(Source data)
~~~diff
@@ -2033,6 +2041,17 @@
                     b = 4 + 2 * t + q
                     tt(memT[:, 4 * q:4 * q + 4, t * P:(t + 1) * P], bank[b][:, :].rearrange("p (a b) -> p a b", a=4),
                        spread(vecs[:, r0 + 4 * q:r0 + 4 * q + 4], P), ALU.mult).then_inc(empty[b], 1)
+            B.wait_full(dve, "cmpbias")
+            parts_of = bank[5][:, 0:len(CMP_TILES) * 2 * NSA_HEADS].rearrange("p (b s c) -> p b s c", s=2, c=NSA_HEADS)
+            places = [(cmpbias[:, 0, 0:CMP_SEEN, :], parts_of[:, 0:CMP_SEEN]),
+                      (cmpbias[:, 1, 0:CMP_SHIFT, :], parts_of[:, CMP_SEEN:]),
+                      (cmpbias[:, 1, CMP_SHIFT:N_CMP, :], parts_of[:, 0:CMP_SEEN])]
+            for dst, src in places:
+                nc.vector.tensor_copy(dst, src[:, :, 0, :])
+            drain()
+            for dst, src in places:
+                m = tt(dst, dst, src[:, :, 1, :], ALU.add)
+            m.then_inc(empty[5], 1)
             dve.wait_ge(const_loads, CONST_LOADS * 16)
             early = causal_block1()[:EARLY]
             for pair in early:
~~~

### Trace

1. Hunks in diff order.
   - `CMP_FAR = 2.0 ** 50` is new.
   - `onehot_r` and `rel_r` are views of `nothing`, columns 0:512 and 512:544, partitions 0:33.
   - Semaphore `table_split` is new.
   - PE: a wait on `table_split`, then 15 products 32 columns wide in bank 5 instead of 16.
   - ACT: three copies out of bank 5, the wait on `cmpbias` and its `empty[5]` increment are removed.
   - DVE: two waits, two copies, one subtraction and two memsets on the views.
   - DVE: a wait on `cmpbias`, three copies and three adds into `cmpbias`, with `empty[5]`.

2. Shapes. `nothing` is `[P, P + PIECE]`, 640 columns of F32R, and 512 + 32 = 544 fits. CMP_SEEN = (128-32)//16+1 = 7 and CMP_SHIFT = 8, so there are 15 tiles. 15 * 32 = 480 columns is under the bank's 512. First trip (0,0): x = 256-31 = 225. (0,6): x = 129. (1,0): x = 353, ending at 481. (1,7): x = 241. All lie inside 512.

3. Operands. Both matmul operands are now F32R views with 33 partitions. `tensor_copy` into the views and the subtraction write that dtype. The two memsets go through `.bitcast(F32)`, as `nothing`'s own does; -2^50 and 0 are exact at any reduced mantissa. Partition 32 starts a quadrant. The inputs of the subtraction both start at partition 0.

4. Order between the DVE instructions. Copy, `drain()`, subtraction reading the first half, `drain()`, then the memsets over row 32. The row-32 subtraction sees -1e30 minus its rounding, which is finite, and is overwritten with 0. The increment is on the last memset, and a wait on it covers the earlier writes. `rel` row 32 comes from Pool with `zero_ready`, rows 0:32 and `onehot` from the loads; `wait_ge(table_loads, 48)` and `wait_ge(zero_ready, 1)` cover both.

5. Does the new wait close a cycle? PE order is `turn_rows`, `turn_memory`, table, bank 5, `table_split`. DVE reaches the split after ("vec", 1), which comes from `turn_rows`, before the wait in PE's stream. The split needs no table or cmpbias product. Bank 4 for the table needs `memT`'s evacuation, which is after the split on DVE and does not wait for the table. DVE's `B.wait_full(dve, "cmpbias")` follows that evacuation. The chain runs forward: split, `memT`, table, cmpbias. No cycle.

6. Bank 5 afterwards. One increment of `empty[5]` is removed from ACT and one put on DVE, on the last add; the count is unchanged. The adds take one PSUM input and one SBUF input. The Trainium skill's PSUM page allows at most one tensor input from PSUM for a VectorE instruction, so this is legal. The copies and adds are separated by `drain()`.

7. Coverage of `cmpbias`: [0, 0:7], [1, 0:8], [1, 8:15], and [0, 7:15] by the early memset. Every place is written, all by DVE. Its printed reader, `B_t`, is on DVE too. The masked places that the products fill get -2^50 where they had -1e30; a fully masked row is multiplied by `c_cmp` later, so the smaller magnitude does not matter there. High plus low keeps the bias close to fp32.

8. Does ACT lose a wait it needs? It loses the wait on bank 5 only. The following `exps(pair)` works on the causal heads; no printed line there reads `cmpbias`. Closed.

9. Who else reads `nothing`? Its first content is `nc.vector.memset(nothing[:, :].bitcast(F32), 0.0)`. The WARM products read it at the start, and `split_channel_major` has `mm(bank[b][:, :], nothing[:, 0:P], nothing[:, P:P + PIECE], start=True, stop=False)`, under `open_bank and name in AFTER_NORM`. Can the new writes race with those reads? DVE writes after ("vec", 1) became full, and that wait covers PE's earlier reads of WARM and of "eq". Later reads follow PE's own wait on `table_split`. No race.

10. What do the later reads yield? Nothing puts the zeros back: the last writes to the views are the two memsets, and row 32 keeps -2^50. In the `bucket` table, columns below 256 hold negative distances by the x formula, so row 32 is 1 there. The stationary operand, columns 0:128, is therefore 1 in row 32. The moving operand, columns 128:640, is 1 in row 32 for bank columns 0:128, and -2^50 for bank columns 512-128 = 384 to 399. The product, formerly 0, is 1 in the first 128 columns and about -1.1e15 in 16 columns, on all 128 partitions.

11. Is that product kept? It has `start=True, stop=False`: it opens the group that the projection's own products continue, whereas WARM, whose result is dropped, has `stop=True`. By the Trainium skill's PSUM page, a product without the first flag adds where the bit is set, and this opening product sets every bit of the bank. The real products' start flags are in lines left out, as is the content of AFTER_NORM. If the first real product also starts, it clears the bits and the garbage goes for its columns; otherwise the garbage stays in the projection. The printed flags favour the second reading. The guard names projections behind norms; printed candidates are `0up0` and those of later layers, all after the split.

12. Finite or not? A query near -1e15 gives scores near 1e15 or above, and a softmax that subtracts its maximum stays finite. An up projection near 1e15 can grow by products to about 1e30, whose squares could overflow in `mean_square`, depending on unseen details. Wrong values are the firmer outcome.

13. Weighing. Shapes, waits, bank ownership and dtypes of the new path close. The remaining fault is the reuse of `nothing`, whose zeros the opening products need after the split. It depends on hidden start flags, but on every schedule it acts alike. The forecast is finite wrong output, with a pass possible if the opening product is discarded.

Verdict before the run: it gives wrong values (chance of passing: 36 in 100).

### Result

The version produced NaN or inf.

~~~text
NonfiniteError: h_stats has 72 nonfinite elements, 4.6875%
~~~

Task details:
All that should be written out is the stretch of lines above between the one holding "- PE: a wait" and the one holding "lie inside 512.", inclusive, exactly as given.

Result:
   - PE: a wait on `table_split`, then 15 products 32 columns wide in bank 5 instead of 16.
   - ACT: three copies out of bank 5, the wait on `cmpbias` and its `empty[5]` increment are removed.
   - DVE: two waits, two copies, one subtraction and two memsets on the views.
   - DVE: a wait on `cmpbias`, three copies and three adds into `cmpbias`, with `empty[5]`.

2. Shapes. `nothing` is `[P, P + PIECE]`, 640 columns of F32R, and 512 + 32 = 544 fits. CMP_SEEN = (128-32)//16+1 = 7 and CMP_SHIFT = 8, so there are 15 tiles. 15 * 32 = 480 columns is under the bank's 512. First trip (0,0): x = 256-31 = 225. (0,6): x = 129. (1,0): x = 353, ending at 481. (1,7): x = 241. All lie inside 512.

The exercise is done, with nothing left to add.